▸ ASSIGNMENT:
In the material below, find how many lines contain the string "increments". Write only that number.

▸ DATA RECORDS:
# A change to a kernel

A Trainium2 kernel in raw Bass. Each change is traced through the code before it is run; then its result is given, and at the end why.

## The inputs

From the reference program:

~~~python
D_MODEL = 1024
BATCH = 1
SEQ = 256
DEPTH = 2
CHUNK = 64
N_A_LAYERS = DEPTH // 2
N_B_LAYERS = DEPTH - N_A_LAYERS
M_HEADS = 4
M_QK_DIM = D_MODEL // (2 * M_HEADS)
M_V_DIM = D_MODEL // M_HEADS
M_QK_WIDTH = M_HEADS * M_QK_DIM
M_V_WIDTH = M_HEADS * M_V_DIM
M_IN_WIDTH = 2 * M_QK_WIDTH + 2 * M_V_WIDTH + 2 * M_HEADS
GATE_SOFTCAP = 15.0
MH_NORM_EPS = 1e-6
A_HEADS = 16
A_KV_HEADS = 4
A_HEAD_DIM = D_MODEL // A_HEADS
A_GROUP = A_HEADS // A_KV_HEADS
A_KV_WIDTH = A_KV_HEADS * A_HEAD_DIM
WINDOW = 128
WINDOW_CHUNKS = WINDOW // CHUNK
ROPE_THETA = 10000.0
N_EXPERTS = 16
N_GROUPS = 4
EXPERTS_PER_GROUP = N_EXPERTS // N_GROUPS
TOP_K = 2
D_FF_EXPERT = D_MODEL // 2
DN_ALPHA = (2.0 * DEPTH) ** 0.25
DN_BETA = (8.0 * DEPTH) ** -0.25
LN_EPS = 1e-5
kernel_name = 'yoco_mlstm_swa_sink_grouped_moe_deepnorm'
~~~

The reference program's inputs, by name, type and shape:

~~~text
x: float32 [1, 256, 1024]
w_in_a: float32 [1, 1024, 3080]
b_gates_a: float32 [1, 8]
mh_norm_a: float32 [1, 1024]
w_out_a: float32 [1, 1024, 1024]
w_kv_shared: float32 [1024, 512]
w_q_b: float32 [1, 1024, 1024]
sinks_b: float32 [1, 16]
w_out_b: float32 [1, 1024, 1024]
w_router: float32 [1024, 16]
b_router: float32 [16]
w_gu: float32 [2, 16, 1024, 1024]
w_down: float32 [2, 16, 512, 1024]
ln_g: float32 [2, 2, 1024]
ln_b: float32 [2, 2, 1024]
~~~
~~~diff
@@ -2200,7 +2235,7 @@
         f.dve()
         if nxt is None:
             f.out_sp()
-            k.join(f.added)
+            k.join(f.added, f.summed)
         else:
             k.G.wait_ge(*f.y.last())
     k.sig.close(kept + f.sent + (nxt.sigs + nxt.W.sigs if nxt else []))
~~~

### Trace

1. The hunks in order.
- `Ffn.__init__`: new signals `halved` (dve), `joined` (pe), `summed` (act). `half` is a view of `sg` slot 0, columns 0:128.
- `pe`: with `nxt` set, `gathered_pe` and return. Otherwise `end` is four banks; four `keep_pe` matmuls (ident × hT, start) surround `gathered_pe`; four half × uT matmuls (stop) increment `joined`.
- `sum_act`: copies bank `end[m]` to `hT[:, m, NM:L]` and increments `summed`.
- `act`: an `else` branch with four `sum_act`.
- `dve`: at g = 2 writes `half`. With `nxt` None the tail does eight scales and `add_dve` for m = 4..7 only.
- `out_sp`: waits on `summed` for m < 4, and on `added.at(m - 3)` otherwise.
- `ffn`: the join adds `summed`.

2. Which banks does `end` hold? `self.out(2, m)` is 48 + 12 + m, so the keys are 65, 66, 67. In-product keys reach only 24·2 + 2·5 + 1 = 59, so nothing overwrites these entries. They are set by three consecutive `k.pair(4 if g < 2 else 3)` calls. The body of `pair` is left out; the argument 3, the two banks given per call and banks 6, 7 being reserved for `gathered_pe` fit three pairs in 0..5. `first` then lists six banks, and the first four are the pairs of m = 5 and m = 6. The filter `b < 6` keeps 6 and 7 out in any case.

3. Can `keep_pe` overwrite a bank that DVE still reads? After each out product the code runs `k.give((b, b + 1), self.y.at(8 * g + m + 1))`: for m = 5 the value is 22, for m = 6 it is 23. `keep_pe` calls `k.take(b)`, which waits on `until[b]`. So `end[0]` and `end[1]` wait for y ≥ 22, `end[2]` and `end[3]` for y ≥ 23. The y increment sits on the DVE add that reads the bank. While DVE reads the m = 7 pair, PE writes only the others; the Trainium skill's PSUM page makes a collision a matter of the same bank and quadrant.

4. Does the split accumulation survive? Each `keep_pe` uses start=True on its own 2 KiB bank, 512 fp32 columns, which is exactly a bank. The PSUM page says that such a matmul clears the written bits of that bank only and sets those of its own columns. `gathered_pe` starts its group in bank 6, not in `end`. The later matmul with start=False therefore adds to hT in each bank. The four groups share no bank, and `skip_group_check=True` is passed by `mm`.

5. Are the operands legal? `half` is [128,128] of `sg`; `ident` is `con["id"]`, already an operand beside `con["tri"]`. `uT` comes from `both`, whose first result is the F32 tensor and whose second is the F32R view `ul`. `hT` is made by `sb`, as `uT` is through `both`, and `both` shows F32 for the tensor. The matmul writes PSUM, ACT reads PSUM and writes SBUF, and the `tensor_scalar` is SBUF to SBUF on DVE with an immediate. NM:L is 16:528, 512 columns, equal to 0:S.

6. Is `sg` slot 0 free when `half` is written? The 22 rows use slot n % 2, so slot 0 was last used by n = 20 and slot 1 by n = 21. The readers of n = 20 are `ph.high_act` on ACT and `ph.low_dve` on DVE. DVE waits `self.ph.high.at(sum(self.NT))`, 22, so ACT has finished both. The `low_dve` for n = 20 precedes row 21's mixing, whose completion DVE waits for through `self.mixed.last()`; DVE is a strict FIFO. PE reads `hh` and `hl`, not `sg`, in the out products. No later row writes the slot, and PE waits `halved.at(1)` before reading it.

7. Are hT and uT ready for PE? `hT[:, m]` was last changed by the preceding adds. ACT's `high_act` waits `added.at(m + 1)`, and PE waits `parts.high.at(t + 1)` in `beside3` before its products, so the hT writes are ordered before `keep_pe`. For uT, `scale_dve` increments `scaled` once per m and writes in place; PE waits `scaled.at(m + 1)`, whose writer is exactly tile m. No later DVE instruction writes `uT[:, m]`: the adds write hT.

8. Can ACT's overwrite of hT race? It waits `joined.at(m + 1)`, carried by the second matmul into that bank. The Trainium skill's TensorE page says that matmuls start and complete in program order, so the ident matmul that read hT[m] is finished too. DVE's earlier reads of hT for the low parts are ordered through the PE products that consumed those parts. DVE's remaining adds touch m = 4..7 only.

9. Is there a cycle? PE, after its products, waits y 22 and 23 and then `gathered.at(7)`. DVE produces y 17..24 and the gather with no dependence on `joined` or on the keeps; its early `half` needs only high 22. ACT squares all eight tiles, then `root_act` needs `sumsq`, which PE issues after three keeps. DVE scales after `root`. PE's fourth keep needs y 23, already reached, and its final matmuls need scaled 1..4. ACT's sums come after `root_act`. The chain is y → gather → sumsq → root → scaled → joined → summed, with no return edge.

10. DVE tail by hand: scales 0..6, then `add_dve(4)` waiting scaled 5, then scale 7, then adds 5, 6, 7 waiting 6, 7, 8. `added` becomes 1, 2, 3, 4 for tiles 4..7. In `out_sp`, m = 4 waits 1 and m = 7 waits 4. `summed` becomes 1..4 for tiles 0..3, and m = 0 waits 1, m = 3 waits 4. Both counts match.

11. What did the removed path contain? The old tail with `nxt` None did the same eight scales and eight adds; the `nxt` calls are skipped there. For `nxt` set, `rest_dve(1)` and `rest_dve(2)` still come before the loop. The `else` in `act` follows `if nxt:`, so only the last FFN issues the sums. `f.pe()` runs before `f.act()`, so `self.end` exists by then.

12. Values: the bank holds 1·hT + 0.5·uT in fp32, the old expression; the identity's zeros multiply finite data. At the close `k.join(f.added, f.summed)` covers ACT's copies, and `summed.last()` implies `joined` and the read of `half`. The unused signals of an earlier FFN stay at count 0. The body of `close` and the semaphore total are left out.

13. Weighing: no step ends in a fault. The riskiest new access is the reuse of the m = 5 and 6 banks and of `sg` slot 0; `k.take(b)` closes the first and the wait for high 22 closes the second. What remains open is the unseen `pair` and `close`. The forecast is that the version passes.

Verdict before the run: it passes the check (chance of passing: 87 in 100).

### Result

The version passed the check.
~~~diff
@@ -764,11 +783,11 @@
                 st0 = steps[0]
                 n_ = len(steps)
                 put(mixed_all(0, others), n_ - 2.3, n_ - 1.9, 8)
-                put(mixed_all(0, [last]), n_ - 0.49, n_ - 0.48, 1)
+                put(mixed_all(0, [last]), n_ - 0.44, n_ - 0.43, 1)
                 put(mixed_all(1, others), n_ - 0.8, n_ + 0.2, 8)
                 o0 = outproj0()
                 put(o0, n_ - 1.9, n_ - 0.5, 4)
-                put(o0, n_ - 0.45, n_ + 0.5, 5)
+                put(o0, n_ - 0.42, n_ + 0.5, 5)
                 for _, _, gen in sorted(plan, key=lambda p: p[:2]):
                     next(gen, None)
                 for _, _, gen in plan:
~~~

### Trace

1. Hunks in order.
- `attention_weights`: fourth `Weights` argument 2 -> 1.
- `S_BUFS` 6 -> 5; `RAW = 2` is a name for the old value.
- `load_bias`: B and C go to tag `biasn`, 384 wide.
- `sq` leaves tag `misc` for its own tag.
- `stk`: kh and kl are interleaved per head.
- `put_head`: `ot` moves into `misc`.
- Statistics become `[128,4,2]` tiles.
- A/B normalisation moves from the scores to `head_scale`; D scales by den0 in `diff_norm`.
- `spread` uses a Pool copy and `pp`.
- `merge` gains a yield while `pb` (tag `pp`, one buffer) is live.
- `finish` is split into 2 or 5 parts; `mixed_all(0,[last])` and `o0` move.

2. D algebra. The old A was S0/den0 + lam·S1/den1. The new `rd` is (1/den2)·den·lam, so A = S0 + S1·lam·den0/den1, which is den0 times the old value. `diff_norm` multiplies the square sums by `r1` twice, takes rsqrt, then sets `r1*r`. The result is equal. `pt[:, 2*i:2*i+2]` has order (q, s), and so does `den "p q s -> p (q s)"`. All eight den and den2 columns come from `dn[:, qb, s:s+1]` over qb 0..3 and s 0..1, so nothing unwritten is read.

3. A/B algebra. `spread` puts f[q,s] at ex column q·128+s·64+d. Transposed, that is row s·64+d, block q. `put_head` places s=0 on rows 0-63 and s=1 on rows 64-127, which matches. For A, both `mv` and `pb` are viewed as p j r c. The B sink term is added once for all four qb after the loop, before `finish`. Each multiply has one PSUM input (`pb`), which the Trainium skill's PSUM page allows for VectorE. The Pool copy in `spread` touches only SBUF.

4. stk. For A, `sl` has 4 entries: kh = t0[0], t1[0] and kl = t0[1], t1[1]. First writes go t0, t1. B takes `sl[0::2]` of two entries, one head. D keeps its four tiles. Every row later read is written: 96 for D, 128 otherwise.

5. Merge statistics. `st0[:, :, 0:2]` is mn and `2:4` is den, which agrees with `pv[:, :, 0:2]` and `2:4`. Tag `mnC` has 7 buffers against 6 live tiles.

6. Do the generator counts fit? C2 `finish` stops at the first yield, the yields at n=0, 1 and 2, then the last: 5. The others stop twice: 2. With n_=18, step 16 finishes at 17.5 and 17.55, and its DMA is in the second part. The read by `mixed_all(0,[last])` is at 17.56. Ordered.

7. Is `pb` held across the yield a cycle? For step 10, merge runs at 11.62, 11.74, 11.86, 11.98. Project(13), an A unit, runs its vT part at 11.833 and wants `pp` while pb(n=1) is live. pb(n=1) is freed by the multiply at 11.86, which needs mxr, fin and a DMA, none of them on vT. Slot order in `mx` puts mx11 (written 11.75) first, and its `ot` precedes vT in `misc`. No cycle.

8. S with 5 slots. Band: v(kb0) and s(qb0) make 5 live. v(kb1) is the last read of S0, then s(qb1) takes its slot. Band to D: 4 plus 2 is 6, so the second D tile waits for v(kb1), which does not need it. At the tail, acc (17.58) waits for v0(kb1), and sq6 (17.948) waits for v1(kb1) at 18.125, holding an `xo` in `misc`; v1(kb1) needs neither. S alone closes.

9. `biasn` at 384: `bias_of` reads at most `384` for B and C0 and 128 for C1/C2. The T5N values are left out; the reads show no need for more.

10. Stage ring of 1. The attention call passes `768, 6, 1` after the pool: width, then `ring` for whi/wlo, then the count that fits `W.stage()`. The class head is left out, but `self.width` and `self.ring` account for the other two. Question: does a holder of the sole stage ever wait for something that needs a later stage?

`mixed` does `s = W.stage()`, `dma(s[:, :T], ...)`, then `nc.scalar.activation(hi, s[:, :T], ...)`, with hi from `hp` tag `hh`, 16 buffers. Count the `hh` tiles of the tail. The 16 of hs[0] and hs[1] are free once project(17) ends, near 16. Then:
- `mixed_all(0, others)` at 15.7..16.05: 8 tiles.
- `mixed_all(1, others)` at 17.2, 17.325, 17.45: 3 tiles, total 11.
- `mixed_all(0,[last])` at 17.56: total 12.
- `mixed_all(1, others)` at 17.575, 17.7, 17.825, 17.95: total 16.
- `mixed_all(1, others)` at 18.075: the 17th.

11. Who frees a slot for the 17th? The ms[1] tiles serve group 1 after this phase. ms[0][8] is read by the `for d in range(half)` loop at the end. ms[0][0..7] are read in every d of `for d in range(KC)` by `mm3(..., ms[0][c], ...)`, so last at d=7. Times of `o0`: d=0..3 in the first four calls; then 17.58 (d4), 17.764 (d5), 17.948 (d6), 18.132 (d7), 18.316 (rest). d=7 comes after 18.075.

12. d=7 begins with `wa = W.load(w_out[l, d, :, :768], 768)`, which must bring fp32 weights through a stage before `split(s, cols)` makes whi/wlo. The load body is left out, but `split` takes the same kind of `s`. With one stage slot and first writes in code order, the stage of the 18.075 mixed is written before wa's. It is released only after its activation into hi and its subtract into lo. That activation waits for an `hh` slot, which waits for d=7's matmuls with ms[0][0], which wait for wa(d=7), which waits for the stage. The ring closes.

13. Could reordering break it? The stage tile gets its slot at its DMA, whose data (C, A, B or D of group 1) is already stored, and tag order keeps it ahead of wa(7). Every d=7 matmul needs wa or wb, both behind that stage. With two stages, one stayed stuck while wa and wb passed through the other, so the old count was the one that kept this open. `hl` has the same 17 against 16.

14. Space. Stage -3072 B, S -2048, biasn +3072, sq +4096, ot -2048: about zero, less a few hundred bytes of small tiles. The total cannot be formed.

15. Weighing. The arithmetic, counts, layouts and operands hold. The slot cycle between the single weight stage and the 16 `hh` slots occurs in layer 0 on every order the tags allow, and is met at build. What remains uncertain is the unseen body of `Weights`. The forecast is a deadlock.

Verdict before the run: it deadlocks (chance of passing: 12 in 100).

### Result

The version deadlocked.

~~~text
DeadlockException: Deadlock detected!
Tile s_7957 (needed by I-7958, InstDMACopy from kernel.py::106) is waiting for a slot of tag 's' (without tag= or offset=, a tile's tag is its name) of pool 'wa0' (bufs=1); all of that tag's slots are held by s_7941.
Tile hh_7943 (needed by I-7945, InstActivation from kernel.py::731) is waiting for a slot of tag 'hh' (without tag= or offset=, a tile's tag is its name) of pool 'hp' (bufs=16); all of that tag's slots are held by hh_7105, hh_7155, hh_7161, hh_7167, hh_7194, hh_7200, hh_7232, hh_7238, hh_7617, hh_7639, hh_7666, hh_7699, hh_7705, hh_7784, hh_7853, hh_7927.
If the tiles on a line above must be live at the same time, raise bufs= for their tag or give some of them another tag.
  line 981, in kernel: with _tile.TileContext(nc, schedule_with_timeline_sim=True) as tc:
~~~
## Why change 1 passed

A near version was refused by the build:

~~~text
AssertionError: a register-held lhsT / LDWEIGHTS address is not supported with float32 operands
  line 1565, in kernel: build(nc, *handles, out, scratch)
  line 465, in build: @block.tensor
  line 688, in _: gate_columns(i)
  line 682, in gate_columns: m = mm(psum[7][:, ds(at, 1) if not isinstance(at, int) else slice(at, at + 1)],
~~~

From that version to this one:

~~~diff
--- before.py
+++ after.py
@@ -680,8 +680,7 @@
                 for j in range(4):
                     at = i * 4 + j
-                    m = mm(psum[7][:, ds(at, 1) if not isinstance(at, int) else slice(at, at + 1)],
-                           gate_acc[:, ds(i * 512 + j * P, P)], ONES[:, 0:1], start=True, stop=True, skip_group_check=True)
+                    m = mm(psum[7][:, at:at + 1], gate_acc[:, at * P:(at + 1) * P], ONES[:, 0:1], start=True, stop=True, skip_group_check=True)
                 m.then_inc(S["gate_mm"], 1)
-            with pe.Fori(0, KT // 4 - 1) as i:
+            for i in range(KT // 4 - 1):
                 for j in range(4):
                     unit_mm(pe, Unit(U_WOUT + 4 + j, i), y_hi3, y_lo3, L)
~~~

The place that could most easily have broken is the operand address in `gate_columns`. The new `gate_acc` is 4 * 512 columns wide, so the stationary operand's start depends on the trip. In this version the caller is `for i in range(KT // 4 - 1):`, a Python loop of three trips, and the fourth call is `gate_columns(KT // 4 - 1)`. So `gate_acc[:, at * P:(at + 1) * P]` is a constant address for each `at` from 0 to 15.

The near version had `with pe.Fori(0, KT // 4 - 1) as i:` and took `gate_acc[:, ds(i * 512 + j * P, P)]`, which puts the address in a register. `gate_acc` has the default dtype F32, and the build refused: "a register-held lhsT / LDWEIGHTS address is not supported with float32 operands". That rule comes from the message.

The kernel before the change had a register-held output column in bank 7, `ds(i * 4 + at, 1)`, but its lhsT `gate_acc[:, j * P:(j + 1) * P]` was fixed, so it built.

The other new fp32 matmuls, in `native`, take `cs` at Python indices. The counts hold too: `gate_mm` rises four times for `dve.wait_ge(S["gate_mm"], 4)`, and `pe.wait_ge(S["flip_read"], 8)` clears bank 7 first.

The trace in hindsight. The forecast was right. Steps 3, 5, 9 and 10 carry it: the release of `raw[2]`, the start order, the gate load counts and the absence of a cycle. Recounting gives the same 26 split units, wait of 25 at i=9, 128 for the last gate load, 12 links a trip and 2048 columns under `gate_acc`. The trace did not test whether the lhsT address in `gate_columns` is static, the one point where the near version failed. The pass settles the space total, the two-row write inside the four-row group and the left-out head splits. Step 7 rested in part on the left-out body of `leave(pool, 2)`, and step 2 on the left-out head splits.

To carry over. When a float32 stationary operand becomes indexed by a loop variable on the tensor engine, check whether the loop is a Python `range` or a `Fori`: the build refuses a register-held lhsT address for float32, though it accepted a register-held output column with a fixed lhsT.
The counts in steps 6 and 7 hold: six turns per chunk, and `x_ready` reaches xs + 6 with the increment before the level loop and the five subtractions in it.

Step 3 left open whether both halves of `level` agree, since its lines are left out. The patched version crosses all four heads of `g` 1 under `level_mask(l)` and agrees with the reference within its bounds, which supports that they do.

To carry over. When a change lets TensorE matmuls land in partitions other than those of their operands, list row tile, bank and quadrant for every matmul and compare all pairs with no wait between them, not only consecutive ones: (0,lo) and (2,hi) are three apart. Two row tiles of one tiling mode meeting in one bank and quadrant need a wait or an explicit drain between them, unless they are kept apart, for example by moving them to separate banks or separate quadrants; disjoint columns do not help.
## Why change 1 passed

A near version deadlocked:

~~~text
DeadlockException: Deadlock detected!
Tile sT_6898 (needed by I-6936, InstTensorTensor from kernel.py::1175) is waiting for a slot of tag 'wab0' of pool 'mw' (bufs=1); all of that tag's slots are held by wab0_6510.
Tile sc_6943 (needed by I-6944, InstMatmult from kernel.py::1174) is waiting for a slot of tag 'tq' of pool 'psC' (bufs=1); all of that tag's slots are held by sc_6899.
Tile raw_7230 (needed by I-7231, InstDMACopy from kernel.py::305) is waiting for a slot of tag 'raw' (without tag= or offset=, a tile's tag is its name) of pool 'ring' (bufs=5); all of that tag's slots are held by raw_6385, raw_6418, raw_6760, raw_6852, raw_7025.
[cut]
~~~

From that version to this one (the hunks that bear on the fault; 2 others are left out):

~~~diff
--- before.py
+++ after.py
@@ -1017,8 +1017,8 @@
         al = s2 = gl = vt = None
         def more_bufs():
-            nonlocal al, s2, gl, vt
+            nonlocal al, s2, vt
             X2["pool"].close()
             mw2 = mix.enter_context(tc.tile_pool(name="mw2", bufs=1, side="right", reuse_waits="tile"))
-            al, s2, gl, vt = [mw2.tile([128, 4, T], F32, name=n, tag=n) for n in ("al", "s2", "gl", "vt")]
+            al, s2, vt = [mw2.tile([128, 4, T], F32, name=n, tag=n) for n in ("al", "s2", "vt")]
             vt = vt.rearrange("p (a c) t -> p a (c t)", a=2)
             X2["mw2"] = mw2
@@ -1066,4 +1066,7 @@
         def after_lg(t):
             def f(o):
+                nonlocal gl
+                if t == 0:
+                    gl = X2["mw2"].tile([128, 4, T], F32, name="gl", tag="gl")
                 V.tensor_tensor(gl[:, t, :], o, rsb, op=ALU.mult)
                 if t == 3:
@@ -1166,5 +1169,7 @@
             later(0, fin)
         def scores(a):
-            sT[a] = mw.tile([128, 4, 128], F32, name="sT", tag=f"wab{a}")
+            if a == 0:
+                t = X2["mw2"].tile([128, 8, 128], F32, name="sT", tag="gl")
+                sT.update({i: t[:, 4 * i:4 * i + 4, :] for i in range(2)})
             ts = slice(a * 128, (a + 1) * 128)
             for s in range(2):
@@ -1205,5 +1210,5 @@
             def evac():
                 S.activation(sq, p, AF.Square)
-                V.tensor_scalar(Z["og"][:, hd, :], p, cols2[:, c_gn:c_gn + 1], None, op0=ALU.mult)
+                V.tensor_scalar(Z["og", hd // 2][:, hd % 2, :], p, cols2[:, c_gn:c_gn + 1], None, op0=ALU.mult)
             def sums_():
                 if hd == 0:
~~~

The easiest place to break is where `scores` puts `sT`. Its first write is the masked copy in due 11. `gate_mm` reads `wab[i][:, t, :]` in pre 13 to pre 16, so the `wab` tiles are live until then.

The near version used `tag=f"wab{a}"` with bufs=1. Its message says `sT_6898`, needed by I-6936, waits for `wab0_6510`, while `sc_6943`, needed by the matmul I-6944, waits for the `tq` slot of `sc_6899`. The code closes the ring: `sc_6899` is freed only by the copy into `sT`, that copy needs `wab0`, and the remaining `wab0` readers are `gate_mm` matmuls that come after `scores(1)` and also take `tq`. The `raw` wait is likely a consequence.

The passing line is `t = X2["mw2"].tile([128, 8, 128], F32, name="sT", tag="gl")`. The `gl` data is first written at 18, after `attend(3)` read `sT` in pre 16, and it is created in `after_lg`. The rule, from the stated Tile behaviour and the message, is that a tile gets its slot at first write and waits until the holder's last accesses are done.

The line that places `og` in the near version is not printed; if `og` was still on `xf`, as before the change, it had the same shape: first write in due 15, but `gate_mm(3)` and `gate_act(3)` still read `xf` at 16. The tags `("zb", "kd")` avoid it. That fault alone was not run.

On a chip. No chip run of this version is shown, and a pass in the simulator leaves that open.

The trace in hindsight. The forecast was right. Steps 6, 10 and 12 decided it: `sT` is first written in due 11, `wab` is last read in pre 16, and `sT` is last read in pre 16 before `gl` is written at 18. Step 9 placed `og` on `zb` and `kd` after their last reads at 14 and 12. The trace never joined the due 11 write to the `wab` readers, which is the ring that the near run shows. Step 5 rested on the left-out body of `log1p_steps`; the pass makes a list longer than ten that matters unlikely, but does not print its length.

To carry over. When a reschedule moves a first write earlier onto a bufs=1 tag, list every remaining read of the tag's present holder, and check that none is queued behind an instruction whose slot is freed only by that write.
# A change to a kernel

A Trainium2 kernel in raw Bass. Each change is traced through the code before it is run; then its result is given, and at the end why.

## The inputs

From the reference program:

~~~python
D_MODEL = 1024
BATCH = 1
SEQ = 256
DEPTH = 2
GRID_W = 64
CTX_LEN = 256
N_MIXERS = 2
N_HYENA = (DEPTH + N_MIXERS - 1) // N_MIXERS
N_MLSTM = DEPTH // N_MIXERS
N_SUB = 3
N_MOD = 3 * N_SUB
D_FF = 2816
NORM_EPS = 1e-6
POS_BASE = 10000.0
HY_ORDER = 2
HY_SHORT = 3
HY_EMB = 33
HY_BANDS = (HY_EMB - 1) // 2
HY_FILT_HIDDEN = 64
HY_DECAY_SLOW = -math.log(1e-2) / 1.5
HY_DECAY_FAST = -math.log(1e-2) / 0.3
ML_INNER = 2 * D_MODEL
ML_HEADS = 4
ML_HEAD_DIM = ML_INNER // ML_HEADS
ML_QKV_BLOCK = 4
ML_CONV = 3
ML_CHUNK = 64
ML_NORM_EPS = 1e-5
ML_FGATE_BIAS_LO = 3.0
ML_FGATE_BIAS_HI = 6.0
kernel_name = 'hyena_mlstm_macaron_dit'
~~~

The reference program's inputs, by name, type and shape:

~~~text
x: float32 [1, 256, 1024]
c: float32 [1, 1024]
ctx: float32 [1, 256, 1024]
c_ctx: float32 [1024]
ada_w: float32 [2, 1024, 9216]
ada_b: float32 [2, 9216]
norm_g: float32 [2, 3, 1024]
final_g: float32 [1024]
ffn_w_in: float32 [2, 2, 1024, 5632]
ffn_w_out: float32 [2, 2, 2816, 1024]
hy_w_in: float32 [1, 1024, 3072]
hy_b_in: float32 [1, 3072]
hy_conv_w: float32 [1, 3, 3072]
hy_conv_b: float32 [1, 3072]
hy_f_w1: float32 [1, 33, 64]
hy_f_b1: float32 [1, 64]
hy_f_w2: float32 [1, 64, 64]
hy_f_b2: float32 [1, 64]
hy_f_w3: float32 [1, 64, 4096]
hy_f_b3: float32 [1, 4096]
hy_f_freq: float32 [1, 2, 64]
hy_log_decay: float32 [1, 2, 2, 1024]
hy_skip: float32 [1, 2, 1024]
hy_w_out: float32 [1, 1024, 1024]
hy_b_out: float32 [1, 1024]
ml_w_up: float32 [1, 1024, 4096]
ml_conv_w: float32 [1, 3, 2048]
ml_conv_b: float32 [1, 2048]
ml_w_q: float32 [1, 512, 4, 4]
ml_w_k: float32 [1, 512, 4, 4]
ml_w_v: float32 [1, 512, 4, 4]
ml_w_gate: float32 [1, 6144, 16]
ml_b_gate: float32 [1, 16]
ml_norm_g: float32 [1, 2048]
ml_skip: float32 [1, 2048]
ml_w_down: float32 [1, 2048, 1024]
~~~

▸ EXPECTED OUTPUT:
2